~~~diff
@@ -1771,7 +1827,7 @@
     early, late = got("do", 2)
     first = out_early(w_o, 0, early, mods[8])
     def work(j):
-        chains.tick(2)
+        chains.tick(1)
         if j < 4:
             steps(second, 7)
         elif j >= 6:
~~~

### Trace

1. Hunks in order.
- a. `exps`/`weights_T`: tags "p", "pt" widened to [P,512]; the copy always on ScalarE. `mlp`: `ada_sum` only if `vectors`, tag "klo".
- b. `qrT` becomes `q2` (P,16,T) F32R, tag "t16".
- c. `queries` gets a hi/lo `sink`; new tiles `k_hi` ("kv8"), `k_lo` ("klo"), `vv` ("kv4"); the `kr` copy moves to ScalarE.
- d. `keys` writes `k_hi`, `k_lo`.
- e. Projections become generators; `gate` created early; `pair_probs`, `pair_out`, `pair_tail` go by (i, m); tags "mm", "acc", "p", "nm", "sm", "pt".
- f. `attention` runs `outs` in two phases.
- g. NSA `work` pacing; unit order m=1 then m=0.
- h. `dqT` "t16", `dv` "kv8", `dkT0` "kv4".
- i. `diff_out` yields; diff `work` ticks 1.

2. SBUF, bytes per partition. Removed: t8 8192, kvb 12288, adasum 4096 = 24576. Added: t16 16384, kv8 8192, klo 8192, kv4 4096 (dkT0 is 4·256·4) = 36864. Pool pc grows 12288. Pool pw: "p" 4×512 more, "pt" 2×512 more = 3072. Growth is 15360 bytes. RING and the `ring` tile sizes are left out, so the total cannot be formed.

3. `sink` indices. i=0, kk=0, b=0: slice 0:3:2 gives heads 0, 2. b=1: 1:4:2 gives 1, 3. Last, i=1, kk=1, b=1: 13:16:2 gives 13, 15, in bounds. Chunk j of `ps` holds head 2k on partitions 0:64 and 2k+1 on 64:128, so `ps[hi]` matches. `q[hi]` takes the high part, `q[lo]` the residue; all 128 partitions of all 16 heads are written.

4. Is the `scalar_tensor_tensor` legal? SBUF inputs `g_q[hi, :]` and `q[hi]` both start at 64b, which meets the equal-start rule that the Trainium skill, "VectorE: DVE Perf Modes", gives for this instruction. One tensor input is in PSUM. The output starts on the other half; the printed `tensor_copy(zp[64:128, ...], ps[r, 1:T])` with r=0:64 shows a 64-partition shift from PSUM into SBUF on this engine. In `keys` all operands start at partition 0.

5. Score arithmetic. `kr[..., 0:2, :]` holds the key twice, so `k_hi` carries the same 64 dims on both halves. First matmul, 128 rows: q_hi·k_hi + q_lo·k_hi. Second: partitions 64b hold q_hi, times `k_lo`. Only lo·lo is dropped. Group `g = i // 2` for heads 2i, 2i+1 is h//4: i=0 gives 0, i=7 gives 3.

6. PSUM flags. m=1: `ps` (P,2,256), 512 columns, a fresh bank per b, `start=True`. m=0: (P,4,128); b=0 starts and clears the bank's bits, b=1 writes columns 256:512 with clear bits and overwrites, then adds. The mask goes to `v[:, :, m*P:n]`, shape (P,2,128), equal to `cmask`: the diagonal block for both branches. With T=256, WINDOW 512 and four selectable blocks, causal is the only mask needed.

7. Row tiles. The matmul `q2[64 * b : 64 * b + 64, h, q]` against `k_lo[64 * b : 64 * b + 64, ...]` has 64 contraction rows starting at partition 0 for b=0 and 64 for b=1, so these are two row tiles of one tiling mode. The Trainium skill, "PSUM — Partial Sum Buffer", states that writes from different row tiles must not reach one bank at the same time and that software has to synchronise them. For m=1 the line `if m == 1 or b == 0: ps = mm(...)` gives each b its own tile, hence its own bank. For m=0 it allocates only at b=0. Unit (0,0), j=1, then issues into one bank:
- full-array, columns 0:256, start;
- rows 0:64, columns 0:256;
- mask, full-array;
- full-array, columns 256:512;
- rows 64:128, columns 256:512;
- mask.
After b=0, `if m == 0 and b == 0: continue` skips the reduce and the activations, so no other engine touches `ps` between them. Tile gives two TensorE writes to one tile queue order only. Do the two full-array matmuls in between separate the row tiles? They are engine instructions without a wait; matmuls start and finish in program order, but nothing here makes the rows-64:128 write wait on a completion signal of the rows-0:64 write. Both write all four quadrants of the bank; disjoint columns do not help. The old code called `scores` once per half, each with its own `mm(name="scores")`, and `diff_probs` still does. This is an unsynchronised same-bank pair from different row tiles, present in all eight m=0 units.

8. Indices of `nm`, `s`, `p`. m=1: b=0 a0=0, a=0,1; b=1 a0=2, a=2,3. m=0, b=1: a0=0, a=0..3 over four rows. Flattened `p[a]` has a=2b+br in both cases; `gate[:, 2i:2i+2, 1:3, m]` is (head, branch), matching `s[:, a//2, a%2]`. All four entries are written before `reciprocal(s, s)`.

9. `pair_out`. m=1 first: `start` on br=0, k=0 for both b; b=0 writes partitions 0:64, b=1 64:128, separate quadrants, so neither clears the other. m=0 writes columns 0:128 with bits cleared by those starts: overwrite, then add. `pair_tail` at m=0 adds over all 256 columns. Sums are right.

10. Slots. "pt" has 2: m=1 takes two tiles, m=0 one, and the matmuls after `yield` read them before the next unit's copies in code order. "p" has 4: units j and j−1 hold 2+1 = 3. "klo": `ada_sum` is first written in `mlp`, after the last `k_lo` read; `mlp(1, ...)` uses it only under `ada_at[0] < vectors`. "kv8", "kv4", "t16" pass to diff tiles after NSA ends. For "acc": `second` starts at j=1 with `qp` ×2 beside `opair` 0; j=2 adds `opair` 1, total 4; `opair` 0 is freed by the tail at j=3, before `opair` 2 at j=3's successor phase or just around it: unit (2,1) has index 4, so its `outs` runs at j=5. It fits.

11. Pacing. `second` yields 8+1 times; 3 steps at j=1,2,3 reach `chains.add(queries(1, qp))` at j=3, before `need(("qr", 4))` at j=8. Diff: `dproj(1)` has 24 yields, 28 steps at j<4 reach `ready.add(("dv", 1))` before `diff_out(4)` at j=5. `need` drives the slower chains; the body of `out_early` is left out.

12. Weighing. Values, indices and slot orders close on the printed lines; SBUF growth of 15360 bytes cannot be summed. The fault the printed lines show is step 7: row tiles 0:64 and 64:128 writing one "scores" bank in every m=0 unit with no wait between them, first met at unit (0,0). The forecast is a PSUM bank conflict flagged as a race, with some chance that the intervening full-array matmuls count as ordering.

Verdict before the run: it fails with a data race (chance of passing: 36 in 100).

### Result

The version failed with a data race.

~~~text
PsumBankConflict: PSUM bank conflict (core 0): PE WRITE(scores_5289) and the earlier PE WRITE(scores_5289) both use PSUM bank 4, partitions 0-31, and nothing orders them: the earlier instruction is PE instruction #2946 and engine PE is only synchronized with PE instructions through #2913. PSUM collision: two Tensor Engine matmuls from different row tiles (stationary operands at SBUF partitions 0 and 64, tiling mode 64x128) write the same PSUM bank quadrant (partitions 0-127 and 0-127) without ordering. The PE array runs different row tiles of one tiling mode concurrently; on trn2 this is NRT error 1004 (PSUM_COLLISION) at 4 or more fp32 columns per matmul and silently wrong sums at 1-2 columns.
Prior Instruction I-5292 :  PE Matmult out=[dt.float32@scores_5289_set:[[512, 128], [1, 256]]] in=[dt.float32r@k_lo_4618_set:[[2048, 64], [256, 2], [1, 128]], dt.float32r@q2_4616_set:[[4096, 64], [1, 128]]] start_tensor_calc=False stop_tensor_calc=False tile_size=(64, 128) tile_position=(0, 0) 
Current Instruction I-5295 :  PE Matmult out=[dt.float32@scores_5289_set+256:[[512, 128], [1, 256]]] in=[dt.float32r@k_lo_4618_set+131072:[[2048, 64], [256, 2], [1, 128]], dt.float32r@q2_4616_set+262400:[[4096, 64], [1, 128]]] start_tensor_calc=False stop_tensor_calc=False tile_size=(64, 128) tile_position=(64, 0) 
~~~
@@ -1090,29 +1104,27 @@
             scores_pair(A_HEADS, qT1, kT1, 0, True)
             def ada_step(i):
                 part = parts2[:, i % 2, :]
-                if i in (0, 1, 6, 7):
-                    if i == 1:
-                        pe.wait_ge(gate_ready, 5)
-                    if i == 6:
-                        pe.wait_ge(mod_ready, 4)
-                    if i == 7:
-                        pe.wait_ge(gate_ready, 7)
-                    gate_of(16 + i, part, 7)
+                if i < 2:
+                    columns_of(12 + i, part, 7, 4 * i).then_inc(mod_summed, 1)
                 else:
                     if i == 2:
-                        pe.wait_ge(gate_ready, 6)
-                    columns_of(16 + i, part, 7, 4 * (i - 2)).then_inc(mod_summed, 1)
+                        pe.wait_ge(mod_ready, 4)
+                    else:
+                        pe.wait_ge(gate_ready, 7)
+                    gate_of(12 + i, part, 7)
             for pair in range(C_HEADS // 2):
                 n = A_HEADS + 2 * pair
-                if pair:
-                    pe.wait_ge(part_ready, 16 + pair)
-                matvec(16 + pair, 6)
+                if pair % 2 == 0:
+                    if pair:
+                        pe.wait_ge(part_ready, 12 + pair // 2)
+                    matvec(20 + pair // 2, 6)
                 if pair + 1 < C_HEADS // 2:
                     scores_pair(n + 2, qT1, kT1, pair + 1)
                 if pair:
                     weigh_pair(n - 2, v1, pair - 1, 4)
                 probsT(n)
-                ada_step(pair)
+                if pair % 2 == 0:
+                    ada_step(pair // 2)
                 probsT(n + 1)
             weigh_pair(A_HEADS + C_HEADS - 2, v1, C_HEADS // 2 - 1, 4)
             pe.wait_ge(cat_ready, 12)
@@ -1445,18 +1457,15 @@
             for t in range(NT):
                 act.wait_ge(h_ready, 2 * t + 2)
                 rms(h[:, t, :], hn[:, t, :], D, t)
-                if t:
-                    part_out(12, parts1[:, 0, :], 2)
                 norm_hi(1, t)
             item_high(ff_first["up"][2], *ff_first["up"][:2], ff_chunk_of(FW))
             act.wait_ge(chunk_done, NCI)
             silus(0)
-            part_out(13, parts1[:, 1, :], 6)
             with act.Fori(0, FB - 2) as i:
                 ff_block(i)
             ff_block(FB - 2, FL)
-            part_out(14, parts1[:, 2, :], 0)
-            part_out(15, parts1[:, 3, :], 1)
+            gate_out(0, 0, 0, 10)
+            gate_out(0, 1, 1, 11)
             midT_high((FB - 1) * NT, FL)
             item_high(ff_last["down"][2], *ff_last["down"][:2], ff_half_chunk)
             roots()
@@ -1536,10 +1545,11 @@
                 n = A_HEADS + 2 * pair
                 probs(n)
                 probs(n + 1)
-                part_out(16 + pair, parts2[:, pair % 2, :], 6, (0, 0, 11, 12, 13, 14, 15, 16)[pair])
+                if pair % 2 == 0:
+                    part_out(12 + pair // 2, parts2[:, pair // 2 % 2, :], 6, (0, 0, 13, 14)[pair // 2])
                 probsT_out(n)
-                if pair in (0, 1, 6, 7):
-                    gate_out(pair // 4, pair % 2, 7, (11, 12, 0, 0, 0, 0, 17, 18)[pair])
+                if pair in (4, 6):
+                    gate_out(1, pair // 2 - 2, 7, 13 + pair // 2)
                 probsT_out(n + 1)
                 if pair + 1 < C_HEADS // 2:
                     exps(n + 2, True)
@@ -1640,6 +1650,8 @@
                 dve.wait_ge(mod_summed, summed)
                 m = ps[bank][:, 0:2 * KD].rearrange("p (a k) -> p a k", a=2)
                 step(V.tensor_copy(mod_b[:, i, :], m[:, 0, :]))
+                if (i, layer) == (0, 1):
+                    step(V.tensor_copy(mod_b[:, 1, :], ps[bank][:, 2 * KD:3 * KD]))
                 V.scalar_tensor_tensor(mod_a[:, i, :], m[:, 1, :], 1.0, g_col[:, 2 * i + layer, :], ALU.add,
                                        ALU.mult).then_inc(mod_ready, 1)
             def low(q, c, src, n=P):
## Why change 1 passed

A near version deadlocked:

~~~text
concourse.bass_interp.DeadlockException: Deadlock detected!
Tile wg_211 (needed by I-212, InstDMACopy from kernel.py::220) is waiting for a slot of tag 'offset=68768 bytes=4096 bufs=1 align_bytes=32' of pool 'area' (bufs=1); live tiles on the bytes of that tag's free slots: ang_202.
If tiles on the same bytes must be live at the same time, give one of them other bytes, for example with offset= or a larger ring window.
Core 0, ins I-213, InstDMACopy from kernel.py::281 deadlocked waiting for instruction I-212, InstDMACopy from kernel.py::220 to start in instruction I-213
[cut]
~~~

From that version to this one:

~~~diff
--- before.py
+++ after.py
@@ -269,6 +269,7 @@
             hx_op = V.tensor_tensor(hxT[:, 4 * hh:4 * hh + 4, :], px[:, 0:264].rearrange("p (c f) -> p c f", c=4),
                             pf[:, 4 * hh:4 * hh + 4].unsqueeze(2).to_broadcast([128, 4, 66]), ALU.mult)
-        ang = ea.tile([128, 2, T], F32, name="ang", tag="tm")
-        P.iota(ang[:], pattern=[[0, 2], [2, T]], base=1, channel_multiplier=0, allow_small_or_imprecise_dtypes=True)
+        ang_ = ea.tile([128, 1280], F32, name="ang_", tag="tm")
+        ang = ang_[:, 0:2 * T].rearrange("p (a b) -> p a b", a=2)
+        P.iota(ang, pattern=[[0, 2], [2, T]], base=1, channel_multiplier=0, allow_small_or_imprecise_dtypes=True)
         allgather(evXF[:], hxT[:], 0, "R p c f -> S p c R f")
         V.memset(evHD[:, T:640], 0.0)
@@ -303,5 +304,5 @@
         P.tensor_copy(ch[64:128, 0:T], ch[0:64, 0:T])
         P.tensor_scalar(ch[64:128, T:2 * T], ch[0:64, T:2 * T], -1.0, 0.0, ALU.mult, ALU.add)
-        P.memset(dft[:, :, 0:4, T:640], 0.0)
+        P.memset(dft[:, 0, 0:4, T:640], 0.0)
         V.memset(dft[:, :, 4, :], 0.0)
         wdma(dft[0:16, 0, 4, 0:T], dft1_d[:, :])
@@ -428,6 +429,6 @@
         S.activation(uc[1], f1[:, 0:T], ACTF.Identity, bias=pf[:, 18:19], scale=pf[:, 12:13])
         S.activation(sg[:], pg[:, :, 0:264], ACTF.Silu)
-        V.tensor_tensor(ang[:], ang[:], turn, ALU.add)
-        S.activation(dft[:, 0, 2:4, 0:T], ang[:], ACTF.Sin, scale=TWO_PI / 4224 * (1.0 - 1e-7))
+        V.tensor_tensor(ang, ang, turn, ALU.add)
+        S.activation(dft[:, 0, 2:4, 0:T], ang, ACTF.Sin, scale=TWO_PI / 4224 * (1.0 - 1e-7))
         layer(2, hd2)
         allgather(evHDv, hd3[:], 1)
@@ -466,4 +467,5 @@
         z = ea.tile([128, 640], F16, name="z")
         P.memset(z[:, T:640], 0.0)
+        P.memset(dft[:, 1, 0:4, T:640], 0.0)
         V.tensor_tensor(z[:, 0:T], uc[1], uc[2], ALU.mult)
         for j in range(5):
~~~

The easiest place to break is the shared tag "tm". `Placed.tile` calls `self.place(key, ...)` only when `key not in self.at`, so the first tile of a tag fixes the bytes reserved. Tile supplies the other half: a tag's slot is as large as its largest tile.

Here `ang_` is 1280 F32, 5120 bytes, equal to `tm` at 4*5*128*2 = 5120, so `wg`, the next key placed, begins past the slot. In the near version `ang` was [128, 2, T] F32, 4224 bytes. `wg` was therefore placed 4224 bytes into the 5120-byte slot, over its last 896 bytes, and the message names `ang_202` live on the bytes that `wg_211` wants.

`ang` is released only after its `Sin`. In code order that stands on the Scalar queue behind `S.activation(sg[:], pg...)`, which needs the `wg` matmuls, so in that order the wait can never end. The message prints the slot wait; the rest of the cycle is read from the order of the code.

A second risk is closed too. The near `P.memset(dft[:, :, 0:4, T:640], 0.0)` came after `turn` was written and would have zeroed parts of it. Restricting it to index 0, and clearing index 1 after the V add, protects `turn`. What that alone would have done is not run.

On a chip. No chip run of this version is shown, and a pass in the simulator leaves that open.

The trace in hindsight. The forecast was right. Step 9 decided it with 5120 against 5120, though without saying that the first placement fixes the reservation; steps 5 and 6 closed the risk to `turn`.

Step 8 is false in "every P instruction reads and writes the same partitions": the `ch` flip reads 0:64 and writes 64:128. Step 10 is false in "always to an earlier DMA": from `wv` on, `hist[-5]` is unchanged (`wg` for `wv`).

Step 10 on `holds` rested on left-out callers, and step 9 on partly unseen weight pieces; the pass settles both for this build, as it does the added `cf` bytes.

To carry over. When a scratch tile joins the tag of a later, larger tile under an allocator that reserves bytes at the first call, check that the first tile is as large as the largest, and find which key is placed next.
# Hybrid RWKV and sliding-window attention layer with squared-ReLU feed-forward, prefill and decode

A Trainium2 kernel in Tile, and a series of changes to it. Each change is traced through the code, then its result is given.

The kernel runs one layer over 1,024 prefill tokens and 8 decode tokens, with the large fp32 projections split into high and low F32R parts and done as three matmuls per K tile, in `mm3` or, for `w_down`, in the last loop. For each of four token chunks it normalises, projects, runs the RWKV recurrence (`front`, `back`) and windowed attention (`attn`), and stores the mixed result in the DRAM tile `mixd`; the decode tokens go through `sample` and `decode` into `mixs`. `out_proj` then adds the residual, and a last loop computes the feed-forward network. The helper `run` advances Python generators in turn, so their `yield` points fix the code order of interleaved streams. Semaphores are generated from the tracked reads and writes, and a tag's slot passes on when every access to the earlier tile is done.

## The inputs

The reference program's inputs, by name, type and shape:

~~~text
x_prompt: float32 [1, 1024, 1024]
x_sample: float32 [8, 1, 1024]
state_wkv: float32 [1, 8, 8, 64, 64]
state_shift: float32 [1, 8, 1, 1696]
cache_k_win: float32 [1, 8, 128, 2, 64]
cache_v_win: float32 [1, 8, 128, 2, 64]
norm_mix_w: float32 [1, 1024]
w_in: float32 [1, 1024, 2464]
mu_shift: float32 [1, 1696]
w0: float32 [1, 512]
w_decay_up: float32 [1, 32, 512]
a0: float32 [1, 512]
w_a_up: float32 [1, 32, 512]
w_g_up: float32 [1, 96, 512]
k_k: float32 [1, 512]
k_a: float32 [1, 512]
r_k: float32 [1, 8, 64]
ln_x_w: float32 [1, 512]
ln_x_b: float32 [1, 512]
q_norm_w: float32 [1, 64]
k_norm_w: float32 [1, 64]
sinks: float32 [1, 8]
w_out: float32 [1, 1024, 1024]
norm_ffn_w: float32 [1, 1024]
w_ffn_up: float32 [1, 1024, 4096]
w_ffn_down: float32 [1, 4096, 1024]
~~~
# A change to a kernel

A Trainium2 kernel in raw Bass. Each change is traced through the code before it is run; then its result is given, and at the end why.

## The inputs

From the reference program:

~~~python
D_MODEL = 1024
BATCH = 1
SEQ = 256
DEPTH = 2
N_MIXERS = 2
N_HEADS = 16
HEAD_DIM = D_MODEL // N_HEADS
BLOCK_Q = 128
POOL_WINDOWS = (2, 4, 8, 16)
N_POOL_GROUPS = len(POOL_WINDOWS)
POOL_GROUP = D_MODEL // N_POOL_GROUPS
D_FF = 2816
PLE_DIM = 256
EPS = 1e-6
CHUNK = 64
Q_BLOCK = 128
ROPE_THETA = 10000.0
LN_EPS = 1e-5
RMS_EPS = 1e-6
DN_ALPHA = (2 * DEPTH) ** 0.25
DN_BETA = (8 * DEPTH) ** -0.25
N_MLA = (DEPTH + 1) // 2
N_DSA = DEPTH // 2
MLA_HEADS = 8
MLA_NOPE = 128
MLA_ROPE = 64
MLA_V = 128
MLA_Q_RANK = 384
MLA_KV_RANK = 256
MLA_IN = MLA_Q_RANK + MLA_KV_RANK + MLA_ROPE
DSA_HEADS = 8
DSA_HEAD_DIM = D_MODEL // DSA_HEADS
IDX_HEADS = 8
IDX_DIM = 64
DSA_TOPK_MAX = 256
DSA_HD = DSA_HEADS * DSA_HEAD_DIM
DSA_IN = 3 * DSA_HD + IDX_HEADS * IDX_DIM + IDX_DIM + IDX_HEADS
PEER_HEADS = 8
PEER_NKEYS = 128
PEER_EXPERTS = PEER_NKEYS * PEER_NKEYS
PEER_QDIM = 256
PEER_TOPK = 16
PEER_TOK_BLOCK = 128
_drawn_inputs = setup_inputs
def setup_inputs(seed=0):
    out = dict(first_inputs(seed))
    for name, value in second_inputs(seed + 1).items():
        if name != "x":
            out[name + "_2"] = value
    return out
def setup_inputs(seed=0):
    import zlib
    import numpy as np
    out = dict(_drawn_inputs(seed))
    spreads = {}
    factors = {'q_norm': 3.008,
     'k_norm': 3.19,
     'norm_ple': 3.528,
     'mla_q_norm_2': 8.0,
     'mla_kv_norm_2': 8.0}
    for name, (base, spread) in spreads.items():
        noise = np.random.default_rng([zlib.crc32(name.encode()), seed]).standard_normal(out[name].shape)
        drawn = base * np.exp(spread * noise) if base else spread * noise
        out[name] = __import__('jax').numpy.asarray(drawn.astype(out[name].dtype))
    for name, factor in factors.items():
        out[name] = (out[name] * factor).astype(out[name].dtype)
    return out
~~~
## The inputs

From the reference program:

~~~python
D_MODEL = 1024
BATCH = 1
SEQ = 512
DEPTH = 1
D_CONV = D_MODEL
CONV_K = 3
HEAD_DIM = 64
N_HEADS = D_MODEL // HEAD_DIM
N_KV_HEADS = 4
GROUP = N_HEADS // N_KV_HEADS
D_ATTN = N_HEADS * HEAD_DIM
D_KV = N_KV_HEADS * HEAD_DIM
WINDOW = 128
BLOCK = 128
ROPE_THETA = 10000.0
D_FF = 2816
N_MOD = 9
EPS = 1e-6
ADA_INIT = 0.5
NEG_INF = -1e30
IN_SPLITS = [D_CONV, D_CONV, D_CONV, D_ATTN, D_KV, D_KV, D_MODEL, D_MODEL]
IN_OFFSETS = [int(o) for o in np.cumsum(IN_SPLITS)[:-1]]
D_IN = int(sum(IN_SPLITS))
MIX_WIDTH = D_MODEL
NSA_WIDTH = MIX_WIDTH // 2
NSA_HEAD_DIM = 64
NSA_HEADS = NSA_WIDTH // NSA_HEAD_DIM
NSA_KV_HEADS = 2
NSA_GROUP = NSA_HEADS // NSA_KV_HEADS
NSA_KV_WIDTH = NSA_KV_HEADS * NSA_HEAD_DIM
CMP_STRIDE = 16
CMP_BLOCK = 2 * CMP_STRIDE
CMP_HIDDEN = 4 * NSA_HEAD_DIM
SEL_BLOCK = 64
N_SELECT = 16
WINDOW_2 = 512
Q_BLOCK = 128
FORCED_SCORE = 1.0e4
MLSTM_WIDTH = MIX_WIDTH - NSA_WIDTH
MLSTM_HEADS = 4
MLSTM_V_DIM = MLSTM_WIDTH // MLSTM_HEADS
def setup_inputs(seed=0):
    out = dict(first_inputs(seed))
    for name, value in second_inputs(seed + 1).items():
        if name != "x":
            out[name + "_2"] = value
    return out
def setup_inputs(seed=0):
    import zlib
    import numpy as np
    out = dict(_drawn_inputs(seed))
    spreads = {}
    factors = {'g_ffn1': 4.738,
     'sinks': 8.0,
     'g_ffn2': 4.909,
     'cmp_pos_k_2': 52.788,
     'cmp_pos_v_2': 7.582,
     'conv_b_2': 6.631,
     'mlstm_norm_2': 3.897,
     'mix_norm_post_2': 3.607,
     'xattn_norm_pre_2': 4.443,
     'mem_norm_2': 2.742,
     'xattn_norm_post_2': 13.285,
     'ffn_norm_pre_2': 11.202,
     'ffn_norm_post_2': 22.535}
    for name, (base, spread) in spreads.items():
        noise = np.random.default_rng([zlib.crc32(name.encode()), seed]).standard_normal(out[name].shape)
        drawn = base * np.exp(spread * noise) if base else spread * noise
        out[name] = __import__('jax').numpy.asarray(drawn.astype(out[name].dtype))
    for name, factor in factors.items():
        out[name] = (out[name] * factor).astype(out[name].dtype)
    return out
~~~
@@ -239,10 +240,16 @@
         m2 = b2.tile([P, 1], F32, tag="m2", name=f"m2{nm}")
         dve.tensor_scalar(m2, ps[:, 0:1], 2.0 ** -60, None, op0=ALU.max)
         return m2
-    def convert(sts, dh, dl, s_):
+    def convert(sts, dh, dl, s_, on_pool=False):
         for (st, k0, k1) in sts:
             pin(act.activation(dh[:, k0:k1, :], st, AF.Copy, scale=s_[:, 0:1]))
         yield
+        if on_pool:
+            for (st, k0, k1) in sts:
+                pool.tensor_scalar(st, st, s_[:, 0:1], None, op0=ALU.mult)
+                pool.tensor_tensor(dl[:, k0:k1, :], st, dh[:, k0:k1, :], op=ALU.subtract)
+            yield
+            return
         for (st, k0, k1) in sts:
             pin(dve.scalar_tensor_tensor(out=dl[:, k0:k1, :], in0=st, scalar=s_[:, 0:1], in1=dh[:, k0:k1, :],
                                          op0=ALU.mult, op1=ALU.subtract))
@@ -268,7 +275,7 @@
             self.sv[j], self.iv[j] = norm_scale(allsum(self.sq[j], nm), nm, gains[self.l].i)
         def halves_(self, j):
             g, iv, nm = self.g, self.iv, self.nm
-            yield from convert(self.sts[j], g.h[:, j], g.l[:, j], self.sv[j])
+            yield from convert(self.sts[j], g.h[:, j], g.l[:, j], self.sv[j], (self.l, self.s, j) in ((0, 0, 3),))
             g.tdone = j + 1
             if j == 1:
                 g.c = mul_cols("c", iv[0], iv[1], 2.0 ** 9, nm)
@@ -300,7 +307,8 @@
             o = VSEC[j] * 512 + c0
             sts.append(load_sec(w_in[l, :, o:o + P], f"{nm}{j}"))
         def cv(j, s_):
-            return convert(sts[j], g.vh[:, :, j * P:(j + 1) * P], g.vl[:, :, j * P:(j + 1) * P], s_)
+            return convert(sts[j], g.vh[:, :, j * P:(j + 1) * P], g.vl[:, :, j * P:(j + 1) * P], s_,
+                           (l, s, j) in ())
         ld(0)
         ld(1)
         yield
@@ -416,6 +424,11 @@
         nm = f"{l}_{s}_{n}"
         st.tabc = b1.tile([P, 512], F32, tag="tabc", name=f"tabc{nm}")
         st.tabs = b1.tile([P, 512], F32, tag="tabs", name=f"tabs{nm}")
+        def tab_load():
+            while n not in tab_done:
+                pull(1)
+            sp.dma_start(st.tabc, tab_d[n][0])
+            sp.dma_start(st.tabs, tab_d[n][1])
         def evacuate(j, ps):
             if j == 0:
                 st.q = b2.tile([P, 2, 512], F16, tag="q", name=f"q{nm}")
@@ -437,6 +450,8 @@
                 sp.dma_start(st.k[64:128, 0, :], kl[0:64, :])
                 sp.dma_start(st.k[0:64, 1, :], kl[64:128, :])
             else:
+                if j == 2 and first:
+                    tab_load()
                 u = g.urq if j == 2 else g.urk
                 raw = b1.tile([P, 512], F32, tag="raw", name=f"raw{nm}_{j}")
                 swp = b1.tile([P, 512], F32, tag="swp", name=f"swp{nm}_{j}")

### [Exercise details]
Among the entries above, locate the lines containing "PsumBankConflict: PSUM bank" and "Current Instruction I-5295", and transcribe exactly those two lines and all lines between.

### [Written solution]
PsumBankConflict: PSUM bank conflict (core 0): PE WRITE(scores_5289) and the earlier PE WRITE(scores_5289) both use PSUM bank 4, partitions 0-31, and nothing orders them: the earlier instruction is PE instruction #2946 and engine PE is only synchronized with PE instructions through #2913. PSUM collision: two Tensor Engine matmuls from different row tiles (stationary operands at SBUF partitions 0 and 64, tiling mode 64x128) write the same PSUM bank quadrant (partitions 0-127 and 0-127) without ordering. The PE array runs different row tiles of one tiling mode concurrently; on trn2 this is NRT error 1004 (PSUM_COLLISION) at 4 or more fp32 columns per matmul and silently wrong sums at 1-2 columns.
Prior Instruction I-5292 :  PE Matmult out=[dt.float32@scores_5289_set:[[512, 128], [1, 256]]] in=[dt.float32r@k_lo_4618_set:[[2048, 64], [256, 2], [1, 128]], dt.float32r@q2_4616_set:[[4096, 64], [1, 128]]] start_tensor_calc=False stop_tensor_calc=False tile_size=(64, 128) tile_position=(0, 0) 
Current Instruction I-5295 :  PE Matmult out=[dt.float32@scores_5289_set+256:[[512, 128], [1, 256]]] in=[dt.float32r@k_lo_4618_set+131072:[[2048, 64], [256, 2], [1, 128]], dt.float32r@q2_4616_set+262400:[[4096, 64], [1, 128]]] start_tensor_calc=False stop_tensor_calc=False tile_size=(64, 128) tile_position=(64, 0) 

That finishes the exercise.